(Material for the task)

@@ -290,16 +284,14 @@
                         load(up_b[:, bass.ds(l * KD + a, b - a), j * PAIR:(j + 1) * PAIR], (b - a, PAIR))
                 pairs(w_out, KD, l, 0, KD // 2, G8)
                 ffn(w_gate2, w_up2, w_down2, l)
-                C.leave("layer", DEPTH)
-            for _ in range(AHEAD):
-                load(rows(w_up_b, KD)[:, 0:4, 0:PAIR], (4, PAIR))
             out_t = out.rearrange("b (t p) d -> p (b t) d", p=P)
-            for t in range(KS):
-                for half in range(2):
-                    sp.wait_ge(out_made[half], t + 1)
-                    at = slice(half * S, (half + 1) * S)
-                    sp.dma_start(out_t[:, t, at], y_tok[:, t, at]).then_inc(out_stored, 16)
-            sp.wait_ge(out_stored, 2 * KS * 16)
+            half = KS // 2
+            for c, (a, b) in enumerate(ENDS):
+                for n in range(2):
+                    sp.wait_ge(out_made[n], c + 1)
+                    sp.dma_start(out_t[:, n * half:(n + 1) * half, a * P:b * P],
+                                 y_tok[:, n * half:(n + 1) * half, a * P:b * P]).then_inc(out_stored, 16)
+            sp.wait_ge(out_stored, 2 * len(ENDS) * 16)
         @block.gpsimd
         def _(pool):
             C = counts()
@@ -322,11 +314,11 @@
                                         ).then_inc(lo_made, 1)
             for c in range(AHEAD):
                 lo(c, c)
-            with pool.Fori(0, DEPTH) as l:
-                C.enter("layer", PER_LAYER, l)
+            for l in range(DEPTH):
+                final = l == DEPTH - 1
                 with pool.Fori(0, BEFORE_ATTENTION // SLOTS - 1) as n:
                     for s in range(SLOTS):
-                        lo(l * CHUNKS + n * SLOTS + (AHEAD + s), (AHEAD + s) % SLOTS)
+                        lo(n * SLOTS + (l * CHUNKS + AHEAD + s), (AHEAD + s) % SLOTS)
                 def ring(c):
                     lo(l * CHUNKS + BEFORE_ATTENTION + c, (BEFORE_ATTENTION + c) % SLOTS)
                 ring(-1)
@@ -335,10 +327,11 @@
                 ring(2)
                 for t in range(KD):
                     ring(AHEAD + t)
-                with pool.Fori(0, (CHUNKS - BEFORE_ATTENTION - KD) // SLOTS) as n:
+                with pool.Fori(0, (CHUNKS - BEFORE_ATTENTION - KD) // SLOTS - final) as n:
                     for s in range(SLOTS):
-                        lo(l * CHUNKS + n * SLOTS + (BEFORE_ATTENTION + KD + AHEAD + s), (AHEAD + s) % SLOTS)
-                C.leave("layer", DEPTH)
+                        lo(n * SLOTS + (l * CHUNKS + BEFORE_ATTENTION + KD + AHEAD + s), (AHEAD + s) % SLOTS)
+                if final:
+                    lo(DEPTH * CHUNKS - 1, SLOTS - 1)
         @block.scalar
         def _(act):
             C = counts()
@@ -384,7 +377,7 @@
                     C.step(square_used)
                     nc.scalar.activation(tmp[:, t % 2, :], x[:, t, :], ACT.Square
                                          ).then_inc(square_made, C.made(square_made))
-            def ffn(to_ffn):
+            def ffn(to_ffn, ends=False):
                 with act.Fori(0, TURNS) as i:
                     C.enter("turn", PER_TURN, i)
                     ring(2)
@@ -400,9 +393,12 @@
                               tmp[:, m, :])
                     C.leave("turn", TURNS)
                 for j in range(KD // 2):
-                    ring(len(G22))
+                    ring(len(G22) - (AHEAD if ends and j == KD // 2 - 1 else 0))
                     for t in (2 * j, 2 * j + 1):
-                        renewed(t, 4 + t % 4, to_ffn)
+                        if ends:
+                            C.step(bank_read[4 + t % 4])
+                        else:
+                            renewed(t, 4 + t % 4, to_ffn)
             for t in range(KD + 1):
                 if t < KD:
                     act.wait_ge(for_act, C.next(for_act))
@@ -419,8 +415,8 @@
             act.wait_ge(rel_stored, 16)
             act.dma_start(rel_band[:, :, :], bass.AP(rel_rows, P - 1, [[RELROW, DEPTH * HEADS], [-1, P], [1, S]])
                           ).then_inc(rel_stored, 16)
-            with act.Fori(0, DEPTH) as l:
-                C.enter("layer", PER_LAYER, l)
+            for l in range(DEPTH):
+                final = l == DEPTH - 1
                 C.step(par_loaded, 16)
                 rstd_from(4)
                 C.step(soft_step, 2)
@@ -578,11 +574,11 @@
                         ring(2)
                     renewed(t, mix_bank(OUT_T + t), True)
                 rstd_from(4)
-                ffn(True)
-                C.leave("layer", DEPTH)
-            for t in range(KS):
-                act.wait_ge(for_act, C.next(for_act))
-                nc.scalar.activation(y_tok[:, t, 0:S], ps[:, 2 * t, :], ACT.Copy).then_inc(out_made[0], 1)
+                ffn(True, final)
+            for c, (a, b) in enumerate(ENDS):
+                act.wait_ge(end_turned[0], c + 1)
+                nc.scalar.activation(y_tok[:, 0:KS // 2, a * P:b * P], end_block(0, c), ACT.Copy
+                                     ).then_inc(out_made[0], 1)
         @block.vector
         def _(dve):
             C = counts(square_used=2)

(End Material for the task)
(Material for the task)

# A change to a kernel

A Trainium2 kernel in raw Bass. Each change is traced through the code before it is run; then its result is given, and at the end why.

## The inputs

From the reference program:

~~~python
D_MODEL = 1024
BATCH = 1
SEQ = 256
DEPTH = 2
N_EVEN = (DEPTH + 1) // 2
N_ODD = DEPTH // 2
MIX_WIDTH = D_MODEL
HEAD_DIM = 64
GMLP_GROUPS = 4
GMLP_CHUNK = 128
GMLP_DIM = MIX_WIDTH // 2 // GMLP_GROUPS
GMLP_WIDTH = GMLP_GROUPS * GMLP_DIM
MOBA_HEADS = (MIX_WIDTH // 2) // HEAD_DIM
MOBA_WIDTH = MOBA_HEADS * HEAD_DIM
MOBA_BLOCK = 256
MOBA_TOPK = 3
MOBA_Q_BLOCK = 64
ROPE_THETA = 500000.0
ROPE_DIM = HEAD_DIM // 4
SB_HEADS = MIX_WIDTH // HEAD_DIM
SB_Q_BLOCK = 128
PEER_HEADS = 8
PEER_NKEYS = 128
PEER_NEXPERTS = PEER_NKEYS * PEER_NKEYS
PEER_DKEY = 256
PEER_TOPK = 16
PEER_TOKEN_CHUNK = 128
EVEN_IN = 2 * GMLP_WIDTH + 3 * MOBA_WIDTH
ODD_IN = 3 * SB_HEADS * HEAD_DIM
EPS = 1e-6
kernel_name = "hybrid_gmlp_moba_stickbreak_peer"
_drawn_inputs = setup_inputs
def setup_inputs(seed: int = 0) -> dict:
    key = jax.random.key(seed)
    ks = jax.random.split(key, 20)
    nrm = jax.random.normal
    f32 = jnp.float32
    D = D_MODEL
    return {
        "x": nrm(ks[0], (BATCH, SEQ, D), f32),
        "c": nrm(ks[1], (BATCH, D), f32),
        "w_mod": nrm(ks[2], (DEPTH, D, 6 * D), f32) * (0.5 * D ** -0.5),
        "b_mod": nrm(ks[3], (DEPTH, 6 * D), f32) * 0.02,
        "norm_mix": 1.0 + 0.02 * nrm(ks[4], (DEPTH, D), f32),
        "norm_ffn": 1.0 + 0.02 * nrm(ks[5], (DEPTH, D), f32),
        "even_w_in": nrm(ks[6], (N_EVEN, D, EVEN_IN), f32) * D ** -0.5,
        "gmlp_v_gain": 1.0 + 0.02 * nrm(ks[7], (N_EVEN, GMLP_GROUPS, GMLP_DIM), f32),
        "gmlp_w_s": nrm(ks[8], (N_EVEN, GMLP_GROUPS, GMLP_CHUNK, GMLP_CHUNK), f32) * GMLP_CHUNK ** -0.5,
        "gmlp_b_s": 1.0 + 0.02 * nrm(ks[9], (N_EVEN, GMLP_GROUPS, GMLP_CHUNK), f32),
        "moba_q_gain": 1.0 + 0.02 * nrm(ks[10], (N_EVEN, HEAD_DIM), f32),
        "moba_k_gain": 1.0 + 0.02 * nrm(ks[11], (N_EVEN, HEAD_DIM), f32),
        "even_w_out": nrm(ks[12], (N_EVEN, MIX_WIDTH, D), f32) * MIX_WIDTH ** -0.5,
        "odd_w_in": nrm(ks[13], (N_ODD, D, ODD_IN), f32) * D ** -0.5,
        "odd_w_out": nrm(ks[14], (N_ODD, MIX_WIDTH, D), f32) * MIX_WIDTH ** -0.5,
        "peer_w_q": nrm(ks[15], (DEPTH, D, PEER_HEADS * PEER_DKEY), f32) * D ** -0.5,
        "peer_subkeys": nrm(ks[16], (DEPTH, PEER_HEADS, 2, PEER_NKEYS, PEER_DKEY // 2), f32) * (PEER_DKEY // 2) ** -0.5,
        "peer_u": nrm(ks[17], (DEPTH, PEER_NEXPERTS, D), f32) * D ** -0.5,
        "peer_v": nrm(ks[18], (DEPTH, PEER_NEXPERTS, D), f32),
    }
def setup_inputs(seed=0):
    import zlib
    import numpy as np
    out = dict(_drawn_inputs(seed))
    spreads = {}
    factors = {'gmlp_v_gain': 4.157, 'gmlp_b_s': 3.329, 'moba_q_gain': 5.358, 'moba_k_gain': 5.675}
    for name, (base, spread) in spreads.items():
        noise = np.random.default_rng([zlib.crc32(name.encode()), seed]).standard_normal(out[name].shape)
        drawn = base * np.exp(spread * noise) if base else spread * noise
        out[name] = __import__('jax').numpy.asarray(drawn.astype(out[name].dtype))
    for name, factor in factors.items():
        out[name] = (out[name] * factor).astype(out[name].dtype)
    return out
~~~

(End Material for the task)

Exercise details
Look above for the line with "end_block(0, c), ACT.Copy" and the line with "C = counts(square_used=2)"; transcribe both and all lines in between, exactly, and nothing else.

Written solution
+                nc.scalar.activation(y_tok[:, 0:KS // 2, a * P:b * P], end_block(0, c), ACT.Copy
+                                     ).then_inc(out_made[0], 1)
         @block.vector
         def _(dve):
             C = counts(square_used=2)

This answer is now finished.